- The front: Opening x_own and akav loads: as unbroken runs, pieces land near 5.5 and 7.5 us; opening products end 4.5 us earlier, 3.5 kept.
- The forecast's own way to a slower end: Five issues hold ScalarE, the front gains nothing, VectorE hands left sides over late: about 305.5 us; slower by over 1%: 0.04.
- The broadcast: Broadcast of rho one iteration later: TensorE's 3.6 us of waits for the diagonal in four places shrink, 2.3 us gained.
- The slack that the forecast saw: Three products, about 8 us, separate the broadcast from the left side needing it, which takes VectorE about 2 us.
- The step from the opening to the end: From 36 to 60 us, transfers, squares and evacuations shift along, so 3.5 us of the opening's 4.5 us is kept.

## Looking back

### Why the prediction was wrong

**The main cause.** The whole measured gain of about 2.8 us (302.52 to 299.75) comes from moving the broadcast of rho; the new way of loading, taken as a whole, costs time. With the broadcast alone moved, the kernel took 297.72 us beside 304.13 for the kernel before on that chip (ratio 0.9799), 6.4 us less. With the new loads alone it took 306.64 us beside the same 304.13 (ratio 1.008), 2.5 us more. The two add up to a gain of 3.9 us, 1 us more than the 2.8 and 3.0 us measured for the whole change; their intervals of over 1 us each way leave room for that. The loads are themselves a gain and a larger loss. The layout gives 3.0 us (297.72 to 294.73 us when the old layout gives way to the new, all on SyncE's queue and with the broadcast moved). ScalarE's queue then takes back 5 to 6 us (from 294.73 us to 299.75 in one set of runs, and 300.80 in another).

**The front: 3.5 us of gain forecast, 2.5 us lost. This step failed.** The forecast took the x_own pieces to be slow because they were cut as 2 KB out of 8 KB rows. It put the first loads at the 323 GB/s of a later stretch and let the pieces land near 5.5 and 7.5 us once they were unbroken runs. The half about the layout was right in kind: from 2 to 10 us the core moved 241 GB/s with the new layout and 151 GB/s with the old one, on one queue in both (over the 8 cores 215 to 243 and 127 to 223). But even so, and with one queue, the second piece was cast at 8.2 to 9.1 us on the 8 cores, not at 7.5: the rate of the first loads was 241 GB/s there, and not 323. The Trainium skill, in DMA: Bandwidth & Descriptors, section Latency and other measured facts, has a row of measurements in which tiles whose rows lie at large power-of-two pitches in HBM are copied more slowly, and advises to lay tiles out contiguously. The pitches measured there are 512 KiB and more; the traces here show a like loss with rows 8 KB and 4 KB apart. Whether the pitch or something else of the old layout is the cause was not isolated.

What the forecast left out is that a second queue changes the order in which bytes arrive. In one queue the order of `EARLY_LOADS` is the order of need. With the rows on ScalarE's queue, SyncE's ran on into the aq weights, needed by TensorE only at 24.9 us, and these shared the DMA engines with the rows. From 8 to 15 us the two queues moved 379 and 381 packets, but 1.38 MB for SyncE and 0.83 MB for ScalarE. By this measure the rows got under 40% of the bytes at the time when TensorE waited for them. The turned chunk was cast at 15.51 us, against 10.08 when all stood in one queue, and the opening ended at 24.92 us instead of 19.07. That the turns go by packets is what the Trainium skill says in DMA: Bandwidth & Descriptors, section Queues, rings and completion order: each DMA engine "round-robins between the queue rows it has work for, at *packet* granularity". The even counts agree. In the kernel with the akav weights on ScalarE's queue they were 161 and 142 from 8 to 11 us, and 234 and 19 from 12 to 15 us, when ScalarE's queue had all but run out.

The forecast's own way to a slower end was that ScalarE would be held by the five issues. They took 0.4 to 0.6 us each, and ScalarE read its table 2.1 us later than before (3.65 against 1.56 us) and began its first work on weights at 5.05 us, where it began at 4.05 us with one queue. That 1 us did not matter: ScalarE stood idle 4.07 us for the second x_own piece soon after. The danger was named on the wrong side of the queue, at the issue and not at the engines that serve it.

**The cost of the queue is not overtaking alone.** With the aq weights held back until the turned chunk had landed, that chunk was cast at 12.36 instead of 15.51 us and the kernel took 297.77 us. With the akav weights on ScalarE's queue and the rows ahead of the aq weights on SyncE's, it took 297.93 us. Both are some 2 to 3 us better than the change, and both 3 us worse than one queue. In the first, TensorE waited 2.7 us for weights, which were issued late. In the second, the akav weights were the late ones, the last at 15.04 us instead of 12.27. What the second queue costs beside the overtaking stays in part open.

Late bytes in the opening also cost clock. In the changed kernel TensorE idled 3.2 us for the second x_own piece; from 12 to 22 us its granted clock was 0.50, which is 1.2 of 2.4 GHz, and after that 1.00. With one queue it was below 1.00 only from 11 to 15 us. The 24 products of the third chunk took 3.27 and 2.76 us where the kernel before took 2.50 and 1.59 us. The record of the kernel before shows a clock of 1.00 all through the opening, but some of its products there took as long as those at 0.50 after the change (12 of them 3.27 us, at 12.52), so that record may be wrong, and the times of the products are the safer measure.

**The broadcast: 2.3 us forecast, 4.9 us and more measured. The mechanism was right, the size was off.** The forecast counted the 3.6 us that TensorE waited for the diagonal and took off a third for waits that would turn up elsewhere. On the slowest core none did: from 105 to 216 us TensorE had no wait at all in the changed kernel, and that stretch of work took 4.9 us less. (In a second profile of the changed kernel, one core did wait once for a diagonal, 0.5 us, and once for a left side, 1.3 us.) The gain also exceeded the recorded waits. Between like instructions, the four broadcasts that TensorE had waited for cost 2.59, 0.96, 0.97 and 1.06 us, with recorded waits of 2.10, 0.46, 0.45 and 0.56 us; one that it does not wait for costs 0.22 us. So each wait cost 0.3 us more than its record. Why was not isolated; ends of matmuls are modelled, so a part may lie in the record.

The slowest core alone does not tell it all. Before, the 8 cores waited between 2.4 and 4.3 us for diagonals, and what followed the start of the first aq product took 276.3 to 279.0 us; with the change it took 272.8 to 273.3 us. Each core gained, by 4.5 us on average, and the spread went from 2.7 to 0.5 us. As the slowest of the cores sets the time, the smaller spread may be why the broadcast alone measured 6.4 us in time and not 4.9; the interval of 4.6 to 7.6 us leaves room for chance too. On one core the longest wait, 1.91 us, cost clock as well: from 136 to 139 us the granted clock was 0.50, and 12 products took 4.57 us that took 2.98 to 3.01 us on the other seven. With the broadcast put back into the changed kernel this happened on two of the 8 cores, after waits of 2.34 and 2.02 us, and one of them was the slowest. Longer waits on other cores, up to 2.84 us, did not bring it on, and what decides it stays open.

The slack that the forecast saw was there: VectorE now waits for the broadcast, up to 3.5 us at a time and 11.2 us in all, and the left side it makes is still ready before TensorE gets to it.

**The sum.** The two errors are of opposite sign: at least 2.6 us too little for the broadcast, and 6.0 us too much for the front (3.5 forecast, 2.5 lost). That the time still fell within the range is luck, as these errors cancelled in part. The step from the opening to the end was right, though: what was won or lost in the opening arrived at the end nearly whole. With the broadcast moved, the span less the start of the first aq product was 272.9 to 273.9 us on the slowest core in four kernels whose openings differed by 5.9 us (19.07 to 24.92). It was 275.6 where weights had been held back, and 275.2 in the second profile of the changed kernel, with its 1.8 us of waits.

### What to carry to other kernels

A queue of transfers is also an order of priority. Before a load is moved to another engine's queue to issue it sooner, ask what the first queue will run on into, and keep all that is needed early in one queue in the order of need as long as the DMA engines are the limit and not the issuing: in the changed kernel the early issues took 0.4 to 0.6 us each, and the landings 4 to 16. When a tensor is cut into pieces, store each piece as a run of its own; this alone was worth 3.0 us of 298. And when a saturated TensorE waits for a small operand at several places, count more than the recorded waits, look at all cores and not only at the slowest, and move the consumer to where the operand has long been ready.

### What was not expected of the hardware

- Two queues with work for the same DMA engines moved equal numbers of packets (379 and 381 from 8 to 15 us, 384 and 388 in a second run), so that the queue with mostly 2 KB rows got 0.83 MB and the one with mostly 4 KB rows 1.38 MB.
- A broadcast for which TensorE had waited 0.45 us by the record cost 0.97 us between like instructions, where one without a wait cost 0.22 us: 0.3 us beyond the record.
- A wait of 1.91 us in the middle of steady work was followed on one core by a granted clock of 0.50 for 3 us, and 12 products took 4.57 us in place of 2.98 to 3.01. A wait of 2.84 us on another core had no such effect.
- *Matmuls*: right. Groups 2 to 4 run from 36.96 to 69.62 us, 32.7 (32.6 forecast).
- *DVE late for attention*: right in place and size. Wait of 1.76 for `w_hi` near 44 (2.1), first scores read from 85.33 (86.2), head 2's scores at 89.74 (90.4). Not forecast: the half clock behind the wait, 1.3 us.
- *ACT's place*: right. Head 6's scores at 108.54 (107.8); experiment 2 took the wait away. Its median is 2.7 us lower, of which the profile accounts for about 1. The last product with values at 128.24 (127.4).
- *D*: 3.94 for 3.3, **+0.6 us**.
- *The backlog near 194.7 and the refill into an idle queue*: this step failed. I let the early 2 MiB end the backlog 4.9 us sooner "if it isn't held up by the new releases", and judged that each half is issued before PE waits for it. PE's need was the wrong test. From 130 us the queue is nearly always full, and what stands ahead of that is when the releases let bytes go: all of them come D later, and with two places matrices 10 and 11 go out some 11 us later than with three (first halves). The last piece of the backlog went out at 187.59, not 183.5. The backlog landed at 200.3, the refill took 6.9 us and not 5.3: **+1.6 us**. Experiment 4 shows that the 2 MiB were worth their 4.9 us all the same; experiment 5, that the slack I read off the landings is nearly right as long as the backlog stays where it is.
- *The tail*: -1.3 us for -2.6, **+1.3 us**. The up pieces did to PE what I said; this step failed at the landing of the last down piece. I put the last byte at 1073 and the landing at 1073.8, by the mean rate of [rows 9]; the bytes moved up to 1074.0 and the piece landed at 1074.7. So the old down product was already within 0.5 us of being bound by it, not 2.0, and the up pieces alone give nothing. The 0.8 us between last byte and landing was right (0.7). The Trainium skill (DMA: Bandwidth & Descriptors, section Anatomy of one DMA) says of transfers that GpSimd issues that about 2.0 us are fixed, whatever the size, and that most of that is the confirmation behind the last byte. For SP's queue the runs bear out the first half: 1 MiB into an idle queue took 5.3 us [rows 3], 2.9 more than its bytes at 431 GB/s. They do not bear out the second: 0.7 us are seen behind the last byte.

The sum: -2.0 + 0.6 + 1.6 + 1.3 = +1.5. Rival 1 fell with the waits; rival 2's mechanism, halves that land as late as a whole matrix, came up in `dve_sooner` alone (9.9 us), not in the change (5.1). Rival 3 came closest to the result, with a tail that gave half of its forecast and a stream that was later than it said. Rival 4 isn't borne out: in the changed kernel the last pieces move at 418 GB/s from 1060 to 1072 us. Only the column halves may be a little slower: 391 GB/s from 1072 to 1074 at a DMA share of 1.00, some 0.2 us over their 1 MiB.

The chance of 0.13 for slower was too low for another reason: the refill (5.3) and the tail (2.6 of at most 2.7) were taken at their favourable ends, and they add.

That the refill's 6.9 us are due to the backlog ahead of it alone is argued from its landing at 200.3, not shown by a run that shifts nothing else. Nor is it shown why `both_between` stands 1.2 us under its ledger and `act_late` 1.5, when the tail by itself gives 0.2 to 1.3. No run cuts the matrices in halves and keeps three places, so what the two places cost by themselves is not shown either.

Work request →
Find how many lines in the preceding listing contain the word "little", and answer with that number only.

Written solution →
2